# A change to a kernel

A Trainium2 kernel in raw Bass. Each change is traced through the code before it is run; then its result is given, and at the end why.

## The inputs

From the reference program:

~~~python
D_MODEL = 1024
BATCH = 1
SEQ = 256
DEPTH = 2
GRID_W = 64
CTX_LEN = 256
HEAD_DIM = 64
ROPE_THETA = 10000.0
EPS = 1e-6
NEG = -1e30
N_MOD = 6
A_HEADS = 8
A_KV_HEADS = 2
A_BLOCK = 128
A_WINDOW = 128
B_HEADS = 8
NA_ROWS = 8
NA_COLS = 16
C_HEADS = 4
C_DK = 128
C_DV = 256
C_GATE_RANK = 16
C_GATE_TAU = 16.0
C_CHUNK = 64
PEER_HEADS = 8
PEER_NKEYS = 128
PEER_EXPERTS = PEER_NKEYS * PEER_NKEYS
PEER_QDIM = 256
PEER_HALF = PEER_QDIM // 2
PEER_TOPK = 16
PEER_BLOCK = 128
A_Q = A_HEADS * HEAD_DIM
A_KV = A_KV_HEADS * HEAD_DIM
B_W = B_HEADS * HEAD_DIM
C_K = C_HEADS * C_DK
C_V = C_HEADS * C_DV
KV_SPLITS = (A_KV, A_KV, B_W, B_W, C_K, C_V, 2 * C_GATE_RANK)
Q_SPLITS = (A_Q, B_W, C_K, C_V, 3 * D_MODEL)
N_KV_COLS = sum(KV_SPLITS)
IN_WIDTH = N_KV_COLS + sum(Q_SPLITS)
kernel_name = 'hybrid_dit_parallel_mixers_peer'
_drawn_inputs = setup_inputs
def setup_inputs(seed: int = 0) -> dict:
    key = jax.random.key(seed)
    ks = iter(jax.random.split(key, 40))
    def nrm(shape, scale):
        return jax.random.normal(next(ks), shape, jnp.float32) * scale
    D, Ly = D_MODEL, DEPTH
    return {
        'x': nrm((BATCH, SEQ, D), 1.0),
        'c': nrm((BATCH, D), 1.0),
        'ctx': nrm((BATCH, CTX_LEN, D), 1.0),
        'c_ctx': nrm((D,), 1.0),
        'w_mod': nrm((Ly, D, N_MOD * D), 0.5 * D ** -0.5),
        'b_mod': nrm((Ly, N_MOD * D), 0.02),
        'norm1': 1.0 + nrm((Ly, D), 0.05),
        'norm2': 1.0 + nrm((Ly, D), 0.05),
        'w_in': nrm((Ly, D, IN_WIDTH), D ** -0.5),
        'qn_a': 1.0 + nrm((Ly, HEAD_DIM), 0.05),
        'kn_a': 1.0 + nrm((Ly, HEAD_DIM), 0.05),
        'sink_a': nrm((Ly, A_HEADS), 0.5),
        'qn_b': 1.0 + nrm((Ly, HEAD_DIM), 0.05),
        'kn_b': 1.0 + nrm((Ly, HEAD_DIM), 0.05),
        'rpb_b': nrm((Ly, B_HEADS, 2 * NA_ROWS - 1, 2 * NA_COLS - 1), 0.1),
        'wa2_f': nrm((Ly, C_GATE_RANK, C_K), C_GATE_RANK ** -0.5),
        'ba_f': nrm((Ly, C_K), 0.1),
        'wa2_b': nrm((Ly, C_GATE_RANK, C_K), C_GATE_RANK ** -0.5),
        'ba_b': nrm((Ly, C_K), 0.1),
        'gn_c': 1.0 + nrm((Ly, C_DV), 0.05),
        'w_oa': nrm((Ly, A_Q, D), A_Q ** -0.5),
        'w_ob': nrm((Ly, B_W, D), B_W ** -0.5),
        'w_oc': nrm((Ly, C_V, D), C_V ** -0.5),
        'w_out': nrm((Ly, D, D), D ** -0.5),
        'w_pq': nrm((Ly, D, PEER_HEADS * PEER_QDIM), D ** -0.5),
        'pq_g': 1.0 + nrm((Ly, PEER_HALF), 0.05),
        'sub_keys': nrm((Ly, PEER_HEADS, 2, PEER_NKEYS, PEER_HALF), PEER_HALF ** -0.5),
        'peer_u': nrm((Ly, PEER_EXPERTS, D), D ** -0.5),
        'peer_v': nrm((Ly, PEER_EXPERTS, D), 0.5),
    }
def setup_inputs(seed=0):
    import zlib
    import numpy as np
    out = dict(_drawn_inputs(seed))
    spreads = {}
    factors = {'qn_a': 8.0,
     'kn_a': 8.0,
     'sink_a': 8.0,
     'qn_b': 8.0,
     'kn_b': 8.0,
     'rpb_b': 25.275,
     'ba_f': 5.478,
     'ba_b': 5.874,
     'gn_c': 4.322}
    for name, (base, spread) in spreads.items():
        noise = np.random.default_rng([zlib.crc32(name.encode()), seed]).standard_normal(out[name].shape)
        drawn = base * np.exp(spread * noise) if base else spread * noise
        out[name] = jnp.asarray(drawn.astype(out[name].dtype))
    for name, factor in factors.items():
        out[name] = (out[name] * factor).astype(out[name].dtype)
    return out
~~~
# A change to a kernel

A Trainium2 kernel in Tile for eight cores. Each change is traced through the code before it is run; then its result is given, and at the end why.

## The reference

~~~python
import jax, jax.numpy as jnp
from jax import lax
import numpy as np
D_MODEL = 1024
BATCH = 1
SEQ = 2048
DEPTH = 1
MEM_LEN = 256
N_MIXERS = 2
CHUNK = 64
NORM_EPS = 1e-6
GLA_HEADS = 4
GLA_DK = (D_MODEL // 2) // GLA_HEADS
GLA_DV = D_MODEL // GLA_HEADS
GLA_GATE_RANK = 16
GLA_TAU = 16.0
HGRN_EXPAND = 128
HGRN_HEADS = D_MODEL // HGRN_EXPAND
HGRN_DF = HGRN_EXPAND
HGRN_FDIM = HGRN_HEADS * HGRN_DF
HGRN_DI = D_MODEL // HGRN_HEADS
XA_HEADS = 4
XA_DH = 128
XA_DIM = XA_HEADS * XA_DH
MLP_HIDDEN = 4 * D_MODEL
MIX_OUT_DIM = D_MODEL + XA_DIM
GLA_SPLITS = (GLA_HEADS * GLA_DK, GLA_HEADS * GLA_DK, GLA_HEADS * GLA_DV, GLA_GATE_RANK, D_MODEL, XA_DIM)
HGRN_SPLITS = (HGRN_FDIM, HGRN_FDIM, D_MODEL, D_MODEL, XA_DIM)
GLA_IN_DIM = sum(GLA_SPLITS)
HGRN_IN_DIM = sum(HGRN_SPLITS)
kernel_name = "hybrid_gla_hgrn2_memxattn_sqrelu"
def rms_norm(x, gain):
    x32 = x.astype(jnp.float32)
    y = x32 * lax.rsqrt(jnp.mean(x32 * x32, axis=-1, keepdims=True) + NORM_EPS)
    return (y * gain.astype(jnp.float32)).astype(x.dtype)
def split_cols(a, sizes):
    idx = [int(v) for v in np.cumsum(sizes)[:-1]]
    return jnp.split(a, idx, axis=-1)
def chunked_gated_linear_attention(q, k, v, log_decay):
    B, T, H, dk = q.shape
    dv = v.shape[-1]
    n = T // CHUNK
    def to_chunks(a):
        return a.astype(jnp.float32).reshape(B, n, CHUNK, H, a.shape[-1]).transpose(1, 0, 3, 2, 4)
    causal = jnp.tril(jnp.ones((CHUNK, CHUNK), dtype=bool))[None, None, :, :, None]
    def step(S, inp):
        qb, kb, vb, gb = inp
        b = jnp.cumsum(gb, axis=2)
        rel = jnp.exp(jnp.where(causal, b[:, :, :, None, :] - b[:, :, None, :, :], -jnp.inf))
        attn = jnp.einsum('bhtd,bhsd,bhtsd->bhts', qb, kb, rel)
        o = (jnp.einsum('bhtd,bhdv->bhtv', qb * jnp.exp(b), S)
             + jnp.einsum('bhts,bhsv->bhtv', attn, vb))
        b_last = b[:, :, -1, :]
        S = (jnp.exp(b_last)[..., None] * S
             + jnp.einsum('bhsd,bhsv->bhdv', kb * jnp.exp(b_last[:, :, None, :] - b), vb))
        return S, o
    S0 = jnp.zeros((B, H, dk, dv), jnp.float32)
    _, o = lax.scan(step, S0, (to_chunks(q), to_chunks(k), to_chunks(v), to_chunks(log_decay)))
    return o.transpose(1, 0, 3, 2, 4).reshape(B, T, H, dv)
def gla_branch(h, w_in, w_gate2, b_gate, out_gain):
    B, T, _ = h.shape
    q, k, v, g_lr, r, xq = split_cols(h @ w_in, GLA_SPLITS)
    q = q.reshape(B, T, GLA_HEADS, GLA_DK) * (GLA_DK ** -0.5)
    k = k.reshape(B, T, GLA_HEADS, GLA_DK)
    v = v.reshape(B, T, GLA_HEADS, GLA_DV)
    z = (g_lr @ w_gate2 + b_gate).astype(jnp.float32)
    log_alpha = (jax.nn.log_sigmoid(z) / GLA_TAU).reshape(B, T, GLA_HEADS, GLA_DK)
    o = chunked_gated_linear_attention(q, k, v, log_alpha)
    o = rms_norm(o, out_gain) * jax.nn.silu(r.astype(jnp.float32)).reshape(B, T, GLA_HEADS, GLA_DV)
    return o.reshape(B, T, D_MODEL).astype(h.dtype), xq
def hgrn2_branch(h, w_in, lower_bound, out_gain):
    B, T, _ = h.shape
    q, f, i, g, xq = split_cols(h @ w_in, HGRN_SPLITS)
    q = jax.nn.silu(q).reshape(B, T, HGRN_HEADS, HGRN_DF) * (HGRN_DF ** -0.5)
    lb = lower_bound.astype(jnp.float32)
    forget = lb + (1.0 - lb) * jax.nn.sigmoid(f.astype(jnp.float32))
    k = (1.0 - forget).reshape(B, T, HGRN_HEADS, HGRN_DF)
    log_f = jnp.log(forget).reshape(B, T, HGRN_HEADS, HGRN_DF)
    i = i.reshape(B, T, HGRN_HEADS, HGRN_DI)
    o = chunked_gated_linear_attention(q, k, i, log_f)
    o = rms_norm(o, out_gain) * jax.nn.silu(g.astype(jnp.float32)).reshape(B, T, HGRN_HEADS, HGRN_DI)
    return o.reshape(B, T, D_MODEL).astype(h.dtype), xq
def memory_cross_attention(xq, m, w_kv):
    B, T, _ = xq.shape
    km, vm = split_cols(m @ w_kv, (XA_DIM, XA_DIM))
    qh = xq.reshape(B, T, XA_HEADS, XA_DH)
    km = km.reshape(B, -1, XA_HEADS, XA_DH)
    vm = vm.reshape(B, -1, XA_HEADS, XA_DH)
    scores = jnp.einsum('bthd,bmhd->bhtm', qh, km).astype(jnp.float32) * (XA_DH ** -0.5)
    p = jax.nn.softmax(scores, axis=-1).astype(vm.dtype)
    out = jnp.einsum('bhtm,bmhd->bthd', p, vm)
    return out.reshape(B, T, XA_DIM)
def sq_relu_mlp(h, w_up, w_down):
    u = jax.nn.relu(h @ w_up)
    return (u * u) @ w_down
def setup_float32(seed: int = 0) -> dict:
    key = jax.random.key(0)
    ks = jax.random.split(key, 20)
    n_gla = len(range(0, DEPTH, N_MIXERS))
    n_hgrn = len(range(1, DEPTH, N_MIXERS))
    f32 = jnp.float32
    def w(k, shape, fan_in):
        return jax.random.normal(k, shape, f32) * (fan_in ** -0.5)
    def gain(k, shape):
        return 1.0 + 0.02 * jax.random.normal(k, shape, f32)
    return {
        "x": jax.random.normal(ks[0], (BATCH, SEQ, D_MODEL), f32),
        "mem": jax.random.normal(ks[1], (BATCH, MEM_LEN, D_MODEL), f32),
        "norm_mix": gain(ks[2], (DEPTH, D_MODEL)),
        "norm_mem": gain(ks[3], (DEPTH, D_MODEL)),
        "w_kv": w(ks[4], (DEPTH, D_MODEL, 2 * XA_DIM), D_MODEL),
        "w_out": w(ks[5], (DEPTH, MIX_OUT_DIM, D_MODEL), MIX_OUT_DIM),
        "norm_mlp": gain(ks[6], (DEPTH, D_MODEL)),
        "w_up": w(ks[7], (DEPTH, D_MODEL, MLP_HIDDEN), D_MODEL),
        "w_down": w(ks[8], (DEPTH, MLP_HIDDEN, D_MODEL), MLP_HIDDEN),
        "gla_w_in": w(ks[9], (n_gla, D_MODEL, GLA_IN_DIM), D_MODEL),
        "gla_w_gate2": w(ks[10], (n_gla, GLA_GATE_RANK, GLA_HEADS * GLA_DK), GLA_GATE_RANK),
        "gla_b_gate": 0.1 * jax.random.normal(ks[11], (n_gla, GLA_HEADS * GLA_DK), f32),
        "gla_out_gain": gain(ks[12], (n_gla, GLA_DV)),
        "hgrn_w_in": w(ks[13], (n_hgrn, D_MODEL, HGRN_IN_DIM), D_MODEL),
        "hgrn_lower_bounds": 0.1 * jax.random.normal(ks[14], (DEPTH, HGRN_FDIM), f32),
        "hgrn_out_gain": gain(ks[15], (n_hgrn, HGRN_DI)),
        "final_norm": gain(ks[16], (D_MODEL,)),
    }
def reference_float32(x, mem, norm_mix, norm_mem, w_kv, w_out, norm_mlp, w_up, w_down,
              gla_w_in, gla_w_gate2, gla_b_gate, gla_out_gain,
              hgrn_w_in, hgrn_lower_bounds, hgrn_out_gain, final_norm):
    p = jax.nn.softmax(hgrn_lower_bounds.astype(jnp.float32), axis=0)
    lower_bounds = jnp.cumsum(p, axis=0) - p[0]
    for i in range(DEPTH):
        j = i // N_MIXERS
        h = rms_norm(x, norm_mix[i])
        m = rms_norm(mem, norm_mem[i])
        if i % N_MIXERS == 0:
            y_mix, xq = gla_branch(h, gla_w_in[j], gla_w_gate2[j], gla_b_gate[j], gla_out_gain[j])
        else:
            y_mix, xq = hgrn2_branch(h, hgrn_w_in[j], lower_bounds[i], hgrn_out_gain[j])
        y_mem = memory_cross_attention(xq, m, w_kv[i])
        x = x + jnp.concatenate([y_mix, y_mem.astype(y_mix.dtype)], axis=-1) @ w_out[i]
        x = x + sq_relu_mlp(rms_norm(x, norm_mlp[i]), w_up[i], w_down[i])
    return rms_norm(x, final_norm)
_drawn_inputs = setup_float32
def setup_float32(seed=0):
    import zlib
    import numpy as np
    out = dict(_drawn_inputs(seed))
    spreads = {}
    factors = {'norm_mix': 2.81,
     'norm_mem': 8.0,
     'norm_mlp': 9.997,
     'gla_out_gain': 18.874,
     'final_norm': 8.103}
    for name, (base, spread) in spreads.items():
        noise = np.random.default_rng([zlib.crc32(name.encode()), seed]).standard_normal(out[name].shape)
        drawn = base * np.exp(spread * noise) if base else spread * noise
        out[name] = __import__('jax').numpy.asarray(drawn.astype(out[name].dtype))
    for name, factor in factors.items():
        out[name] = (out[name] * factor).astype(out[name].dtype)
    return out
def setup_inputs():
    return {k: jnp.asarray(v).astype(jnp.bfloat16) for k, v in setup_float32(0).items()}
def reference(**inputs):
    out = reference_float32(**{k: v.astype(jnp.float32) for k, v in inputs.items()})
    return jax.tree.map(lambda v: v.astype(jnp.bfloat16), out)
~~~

^^^^

* **Goal of the exercise**
Everything above from the line containing "dv = v.shape[-1]" through the line containing "b = jnp.cumsum(gb, axis=2)" must be copied exactly. Nothing outside that range belongs in the answer.

* **Exercise response**
    dv = v.shape[-1]
    n = T // CHUNK
    def to_chunks(a):
        return a.astype(jnp.float32).reshape(B, n, CHUNK, H, a.shape[-1]).transpose(1, 0, 3, 2, 4)
    causal = jnp.tril(jnp.ones((CHUNK, CHUNK), dtype=bool))[None, None, :, :, None]
    def step(S, inp):
        qb, kb, vb, gb = inp
        b = jnp.cumsum(gb, axis=2)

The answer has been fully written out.